### Available data
——

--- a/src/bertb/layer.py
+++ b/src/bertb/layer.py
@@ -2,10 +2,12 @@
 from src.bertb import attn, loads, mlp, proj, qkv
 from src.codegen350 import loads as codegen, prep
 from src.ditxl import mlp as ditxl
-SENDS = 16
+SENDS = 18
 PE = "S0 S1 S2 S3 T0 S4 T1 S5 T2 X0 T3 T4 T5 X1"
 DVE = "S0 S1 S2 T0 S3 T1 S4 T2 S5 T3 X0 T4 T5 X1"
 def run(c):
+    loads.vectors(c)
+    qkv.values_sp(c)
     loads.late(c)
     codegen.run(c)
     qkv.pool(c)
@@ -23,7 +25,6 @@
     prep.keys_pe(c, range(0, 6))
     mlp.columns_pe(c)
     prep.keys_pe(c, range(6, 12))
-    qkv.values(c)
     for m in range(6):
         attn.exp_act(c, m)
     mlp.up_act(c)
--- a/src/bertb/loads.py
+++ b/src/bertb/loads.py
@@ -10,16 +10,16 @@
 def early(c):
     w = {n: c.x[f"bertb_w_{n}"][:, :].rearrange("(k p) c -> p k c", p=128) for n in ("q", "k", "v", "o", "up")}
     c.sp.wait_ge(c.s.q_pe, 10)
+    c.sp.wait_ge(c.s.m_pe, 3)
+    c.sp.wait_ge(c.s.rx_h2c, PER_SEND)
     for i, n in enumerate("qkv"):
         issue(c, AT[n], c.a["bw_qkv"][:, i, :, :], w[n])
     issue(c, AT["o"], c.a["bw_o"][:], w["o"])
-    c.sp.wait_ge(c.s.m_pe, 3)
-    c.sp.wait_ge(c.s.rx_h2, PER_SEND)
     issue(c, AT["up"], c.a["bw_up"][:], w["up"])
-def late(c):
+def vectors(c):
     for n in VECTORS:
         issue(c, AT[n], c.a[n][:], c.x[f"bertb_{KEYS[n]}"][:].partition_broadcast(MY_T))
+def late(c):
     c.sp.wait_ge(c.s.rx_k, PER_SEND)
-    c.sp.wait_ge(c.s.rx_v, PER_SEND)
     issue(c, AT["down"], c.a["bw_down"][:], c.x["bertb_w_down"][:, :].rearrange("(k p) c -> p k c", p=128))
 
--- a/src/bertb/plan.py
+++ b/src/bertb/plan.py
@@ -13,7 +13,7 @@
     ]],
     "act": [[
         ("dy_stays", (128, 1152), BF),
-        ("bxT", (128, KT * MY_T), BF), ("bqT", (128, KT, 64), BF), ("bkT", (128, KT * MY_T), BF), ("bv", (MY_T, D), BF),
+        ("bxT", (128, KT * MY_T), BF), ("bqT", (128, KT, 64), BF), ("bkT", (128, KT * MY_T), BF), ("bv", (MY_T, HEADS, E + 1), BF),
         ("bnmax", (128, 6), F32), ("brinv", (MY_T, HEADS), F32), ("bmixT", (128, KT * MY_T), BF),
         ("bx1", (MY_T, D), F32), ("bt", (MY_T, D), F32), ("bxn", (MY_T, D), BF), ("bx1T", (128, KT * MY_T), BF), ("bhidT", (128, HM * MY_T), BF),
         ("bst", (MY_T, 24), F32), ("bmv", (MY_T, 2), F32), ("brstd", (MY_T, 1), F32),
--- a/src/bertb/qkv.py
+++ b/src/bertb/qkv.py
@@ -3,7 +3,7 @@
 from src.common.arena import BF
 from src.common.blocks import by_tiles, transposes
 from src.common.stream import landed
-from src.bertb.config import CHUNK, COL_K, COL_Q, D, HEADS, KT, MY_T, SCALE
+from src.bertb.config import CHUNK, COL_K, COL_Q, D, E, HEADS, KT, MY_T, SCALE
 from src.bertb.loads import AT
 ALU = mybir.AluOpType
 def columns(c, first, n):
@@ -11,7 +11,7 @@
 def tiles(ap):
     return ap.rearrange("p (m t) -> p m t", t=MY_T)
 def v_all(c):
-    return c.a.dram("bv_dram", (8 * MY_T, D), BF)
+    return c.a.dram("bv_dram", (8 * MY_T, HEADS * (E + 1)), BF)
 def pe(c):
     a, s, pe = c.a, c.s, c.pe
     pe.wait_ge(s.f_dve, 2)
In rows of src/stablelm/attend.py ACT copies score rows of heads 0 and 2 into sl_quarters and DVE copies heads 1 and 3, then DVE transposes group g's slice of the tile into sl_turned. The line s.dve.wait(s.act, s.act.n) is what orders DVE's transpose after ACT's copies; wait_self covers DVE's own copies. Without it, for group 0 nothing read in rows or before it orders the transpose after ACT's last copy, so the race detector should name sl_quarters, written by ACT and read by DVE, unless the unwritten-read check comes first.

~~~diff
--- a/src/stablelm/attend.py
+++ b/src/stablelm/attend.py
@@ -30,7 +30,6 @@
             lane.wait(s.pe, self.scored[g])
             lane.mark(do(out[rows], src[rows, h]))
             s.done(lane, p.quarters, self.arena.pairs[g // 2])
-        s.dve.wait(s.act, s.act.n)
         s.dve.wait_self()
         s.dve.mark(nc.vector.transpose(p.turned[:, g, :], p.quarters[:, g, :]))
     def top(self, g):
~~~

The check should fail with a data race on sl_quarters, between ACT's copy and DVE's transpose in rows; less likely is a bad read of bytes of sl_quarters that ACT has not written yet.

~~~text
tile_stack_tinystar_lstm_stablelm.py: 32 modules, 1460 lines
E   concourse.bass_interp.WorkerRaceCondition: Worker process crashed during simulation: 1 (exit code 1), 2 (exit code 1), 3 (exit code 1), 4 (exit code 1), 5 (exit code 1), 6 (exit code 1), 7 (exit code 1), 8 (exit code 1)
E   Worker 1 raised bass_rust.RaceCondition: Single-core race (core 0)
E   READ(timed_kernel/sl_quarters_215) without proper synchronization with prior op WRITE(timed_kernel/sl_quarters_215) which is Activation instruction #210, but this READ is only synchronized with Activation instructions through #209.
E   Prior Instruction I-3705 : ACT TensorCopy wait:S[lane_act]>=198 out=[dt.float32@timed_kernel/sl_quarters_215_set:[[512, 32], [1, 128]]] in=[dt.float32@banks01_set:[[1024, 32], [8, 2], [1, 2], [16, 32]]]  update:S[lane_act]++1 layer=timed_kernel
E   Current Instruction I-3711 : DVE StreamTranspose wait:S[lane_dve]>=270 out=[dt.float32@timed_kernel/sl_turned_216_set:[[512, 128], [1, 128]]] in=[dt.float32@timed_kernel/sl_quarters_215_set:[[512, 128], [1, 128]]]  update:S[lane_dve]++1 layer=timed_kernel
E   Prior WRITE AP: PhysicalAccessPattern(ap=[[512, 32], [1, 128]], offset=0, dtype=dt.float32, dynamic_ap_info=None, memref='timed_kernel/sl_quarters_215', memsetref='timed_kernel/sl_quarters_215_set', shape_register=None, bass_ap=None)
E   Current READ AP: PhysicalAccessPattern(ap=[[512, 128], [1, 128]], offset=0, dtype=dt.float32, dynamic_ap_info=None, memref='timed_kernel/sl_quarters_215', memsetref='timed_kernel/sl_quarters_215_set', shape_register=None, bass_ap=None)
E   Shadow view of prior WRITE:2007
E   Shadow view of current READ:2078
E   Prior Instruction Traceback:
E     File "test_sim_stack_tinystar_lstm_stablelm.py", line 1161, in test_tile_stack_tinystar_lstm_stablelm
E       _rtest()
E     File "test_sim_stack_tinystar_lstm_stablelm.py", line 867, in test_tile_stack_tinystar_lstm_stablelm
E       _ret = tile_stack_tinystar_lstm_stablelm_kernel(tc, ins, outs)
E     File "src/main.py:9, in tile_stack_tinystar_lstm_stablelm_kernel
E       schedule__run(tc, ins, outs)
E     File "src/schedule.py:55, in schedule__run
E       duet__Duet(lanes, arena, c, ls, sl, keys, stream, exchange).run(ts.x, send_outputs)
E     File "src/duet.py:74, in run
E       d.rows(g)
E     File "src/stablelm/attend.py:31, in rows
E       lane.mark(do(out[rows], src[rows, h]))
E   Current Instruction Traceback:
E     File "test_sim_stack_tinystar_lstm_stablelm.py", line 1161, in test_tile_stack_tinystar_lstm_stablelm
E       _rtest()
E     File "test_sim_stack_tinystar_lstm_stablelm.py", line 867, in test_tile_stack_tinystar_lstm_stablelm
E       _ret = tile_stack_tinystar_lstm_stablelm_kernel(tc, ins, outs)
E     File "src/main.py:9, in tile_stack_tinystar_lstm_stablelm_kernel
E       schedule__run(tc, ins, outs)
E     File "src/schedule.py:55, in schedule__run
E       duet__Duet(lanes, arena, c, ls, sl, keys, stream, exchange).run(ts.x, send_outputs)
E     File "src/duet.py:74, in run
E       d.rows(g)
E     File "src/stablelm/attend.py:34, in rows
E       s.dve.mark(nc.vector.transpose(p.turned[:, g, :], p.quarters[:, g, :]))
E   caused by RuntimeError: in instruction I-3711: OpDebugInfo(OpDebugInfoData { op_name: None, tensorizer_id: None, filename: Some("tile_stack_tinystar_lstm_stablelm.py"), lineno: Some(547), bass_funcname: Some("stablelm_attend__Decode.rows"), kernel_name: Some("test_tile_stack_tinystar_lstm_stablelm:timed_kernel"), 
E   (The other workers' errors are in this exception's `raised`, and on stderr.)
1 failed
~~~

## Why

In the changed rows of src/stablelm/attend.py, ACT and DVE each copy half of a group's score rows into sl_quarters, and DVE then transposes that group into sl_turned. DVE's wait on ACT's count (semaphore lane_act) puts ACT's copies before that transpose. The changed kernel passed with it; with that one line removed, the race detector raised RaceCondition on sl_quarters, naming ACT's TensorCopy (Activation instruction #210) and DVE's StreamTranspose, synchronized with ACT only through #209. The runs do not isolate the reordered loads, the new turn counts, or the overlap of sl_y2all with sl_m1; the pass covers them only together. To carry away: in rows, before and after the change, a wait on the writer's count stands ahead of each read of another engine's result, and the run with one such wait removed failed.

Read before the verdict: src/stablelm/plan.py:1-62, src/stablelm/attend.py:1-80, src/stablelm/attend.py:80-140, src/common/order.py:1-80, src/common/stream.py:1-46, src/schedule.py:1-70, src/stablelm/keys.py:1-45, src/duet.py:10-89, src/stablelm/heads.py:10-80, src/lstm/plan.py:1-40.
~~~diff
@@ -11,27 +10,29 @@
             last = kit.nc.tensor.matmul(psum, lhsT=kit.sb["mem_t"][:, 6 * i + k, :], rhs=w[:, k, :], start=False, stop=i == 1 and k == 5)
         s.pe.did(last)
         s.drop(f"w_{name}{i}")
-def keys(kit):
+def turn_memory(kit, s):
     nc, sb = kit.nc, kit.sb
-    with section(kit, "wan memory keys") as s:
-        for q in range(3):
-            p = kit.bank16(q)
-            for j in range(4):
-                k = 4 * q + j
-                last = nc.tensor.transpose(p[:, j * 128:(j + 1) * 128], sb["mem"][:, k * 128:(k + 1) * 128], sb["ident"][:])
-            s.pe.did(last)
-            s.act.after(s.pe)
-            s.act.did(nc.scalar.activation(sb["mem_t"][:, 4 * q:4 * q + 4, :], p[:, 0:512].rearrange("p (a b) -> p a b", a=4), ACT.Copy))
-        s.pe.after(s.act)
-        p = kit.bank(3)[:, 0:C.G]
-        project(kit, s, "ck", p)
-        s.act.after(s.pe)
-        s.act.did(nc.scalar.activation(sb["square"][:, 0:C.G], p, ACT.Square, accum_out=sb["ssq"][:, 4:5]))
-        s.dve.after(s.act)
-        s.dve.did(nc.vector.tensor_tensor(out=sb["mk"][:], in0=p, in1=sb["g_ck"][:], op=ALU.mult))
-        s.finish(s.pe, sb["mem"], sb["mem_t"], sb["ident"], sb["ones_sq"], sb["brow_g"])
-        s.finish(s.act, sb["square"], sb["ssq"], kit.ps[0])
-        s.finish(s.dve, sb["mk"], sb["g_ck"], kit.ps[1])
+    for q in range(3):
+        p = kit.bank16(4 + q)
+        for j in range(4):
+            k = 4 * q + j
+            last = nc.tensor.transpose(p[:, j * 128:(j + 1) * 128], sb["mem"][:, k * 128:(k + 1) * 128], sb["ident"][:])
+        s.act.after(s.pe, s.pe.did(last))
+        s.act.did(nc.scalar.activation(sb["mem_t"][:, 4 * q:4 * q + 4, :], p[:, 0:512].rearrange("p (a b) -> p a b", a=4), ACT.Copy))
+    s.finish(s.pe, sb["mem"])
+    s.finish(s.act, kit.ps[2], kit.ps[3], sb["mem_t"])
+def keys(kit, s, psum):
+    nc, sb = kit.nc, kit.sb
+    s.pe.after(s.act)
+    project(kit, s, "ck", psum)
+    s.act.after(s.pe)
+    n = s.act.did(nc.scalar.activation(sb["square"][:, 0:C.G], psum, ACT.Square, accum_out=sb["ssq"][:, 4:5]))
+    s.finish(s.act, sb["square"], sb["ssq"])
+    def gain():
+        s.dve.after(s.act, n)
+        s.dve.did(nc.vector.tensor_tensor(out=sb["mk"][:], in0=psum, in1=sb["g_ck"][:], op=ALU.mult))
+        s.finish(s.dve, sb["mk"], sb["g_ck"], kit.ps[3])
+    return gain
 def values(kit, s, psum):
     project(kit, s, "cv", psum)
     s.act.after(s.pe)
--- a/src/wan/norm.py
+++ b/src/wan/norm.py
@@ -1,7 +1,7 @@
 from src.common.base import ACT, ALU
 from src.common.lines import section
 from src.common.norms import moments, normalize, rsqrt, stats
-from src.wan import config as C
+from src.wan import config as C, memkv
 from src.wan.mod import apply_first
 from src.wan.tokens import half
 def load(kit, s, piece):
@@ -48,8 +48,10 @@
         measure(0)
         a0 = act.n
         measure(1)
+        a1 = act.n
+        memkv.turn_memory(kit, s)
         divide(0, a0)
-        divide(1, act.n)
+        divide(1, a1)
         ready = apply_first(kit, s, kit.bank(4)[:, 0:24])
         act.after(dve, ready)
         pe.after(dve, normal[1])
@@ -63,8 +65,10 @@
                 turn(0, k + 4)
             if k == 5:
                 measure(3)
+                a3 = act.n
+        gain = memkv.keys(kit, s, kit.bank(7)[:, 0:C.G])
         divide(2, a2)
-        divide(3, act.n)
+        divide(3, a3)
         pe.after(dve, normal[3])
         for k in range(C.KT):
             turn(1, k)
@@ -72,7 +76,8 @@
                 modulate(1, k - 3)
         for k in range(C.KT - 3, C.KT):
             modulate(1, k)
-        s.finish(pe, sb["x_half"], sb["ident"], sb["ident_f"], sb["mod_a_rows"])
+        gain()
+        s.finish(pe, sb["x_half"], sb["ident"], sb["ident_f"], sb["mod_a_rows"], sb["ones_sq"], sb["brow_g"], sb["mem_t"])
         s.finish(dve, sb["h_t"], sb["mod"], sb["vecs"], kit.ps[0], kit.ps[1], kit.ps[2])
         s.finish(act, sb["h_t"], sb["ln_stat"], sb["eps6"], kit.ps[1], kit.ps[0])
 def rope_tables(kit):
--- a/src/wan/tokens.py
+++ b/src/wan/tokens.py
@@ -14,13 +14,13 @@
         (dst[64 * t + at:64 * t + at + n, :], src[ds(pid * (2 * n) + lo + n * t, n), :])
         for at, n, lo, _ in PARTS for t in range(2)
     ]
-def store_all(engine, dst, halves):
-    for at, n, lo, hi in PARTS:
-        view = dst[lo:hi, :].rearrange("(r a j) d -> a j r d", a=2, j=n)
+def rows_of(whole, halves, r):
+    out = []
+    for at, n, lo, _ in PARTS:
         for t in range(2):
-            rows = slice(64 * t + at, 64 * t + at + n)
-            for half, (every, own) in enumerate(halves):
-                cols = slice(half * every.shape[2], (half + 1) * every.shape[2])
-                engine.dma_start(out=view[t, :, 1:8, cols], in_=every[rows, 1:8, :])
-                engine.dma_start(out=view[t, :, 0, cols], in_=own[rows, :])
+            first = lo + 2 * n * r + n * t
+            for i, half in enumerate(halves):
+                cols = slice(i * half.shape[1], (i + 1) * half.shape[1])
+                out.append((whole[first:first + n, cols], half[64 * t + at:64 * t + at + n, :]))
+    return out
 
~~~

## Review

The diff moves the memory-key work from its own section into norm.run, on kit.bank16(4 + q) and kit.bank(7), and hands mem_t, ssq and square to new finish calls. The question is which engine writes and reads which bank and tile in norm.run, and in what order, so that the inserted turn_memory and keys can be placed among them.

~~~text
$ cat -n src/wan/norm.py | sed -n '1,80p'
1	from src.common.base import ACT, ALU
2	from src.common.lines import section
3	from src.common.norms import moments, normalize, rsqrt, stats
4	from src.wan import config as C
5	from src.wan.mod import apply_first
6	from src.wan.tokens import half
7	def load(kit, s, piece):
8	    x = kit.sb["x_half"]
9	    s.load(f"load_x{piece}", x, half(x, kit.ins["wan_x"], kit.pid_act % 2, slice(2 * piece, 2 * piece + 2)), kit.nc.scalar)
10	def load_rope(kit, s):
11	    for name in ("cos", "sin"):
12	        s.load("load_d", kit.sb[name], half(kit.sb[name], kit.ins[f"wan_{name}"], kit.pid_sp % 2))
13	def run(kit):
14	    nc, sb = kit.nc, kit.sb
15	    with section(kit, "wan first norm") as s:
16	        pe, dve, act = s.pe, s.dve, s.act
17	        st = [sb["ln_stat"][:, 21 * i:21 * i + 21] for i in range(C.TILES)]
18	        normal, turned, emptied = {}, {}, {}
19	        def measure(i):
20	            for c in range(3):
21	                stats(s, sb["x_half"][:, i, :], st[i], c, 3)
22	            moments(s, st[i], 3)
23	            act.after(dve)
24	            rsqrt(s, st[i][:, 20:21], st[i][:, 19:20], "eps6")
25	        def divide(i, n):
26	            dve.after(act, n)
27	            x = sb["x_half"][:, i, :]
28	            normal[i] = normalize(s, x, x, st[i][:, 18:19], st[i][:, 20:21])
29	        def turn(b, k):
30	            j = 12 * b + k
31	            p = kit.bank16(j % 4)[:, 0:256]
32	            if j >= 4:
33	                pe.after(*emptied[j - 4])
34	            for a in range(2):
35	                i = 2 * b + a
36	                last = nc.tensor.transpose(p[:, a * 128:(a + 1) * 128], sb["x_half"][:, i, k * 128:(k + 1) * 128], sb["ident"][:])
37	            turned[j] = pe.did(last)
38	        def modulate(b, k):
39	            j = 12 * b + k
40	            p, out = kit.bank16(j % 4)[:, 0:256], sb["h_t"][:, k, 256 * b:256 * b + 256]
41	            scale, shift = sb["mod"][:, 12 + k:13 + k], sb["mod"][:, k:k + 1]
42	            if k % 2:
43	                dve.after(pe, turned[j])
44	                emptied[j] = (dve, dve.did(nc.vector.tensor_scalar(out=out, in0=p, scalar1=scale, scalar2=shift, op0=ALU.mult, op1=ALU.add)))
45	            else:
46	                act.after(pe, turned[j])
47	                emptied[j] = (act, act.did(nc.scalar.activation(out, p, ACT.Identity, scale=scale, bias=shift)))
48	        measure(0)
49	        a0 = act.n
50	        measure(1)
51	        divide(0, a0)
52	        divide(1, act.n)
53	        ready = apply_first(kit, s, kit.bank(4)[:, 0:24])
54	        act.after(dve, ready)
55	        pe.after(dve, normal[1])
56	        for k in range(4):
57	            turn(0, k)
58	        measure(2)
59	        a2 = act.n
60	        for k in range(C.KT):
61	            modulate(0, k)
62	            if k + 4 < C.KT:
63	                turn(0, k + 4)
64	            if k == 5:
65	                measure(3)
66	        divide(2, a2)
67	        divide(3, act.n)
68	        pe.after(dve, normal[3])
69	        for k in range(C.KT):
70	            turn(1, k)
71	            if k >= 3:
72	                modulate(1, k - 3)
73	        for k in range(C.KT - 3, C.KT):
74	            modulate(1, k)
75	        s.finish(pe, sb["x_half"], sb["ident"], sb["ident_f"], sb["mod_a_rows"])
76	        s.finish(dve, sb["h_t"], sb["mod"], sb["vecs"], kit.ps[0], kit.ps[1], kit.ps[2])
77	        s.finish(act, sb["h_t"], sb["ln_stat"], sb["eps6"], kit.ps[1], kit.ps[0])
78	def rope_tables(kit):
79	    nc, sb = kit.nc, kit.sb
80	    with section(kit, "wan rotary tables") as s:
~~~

——

### Exercise directions
Show all lines from the records above where the word "modulate" occurs.

### Expected output
                 modulate(1, k - 3)
             modulate(1, k)
38	        def modulate(b, k):
61	            modulate(0, k)
72	                modulate(1, k - 3)
74	            modulate(1, k)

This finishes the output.